Records from a data collection
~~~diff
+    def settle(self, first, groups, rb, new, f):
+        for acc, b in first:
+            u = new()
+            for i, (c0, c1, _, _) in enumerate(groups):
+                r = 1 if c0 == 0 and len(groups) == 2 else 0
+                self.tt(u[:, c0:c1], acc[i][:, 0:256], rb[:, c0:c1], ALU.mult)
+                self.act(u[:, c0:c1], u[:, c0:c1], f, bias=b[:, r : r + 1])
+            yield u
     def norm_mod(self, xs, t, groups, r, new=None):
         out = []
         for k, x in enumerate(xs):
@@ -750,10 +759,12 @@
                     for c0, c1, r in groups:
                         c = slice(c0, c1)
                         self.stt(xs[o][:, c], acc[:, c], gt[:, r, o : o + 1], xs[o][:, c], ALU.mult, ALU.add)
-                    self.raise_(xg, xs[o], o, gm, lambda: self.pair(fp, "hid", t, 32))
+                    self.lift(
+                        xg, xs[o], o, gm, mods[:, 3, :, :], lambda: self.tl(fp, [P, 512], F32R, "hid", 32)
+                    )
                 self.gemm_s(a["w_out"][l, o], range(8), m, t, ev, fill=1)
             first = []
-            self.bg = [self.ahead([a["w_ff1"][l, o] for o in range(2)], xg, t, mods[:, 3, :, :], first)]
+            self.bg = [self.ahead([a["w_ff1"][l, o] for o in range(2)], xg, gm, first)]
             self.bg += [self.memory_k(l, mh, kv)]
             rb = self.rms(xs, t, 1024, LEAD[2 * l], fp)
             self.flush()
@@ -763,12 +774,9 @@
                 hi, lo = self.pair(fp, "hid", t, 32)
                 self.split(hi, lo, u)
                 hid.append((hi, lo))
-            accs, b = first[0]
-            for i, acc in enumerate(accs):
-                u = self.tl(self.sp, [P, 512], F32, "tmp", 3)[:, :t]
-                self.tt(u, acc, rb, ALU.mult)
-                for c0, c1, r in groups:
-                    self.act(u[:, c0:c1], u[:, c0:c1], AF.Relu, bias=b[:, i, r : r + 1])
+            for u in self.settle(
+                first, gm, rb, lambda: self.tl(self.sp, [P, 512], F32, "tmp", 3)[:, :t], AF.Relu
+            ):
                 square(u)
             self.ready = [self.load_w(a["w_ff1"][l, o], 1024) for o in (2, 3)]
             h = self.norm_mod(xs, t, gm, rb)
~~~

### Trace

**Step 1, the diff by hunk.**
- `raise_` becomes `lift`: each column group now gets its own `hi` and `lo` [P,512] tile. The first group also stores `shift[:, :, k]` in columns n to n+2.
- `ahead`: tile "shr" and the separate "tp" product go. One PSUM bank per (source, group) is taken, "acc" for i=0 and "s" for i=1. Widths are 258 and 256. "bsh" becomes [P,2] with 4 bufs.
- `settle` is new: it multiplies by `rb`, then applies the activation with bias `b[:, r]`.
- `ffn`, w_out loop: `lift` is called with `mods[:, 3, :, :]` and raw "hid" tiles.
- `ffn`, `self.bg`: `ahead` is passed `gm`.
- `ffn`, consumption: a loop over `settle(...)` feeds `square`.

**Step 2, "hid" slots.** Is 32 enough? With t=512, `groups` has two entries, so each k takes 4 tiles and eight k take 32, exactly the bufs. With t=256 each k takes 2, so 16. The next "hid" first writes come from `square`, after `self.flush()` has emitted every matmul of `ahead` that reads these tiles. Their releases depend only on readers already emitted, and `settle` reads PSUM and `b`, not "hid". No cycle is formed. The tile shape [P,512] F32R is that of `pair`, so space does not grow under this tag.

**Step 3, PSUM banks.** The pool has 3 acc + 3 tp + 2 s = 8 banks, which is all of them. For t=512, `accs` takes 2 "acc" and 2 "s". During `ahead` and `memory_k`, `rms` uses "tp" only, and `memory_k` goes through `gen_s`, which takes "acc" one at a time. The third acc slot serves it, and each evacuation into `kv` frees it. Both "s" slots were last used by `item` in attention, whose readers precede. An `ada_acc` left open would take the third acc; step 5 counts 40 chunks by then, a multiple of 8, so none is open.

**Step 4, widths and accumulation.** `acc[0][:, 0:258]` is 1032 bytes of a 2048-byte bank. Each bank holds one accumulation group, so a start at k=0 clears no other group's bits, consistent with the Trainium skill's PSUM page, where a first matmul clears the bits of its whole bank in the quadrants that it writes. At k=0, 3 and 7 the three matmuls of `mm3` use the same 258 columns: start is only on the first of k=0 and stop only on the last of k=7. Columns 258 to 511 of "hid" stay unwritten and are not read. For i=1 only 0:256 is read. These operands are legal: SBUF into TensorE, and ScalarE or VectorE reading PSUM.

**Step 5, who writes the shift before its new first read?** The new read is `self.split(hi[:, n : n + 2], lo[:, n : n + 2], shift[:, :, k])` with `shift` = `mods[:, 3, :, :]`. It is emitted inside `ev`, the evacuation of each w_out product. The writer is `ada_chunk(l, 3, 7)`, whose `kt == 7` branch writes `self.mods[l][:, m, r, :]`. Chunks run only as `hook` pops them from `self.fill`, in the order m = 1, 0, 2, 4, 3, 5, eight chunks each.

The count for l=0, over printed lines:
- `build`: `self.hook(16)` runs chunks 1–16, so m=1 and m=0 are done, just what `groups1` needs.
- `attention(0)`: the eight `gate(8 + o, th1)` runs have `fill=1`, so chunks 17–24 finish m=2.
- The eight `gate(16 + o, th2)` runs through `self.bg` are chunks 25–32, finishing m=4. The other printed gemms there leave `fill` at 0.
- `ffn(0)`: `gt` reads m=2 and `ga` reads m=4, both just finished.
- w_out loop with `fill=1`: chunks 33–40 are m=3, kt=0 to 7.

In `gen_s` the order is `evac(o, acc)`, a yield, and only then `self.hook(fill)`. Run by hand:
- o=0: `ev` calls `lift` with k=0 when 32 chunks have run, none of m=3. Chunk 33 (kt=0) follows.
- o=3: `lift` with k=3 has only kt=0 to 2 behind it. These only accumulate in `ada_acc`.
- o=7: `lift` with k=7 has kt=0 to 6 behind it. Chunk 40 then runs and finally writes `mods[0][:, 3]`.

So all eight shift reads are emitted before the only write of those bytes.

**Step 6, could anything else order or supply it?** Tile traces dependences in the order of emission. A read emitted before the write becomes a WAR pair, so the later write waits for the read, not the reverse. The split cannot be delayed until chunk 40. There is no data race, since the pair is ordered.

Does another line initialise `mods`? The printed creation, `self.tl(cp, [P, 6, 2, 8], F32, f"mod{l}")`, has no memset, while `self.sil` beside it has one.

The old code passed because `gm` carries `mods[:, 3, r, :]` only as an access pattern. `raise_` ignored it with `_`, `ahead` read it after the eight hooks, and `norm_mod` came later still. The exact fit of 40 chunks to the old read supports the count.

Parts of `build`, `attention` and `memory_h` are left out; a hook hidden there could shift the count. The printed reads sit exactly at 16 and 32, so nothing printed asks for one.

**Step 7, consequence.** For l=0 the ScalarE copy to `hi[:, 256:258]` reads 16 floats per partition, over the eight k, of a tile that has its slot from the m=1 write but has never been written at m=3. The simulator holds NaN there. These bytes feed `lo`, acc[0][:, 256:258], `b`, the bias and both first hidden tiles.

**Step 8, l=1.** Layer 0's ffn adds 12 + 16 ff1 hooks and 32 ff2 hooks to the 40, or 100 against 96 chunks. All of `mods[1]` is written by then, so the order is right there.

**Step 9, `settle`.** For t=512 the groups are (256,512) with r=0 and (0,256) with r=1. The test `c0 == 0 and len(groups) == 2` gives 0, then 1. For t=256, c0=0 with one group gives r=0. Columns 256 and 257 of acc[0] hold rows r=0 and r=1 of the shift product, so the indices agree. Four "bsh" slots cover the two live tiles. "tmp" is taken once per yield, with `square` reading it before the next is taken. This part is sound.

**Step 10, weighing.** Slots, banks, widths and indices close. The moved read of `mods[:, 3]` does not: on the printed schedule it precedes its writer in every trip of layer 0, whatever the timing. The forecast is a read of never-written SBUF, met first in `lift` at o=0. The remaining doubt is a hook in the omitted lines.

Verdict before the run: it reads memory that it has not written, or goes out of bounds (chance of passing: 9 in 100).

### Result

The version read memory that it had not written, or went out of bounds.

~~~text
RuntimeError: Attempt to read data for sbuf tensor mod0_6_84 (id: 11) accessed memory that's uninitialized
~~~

• PROBLEM
Which lines of the data include the word "have"? Copy each one.

• EXERCISE OUTPUT
- `attention(0)`: the eight `gate(8 + o, th1)` runs have `fill=1`, so chunks 17–24 finish m=2.
- o=0: `ev` calls `lift` with k=0 when 32 chunks have run, none of m=3. Chunk 33 (kt=0) follows.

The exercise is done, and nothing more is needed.